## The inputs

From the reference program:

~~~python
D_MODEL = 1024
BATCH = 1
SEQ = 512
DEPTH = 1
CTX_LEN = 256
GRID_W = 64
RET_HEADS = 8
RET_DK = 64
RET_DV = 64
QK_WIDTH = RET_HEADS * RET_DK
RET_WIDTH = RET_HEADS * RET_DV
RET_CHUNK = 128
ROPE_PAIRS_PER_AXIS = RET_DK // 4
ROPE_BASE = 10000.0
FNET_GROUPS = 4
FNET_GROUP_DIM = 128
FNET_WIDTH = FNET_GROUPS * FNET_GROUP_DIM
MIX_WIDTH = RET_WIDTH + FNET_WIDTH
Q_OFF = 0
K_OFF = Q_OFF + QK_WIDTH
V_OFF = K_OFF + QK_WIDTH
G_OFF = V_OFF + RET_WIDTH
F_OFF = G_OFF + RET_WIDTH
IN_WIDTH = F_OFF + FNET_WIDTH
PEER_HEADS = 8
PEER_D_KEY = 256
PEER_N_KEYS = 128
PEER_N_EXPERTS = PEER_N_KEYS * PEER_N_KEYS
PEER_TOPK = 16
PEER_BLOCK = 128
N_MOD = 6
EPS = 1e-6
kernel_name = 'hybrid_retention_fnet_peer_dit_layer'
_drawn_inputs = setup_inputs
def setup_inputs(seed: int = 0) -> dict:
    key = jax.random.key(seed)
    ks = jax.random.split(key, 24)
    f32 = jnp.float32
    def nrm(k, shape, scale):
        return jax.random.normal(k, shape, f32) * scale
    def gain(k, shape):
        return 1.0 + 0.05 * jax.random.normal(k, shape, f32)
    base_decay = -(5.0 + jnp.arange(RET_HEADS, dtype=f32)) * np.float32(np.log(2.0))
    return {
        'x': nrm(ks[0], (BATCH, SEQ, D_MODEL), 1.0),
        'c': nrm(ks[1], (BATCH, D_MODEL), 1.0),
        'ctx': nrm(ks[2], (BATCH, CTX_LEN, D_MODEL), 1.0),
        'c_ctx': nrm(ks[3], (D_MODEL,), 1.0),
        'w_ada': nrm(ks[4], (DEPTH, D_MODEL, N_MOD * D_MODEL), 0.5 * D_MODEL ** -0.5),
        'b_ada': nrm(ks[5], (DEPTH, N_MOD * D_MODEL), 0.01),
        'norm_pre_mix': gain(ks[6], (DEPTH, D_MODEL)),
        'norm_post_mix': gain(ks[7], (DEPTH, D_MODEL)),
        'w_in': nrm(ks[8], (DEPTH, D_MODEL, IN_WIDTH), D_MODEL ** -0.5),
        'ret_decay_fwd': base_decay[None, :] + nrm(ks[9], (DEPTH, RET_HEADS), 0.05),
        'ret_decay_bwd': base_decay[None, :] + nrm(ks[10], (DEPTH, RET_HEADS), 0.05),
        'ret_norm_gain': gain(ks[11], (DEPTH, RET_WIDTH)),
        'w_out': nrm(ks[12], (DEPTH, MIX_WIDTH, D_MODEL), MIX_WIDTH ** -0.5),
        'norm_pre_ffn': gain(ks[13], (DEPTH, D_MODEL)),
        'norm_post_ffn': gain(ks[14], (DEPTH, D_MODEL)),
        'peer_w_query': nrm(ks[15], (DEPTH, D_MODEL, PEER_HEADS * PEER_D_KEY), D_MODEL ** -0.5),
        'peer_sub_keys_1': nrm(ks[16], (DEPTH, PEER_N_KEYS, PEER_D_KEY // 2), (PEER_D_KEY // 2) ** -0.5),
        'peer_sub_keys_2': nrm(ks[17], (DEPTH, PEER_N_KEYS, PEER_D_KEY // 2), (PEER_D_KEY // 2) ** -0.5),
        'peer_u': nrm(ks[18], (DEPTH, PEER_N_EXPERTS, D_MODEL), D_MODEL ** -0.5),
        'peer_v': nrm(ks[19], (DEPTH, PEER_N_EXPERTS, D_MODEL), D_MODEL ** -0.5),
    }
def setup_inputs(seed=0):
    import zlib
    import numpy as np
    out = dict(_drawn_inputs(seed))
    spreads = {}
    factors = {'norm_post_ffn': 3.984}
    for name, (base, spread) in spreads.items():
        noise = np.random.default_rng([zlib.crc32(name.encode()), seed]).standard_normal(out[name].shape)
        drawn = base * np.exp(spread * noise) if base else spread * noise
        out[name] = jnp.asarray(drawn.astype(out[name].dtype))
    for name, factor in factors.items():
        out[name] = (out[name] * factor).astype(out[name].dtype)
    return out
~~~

Task objective: Give the number of lines in the listing above where the word "zlib" appears, and nothing else.

Response below: 2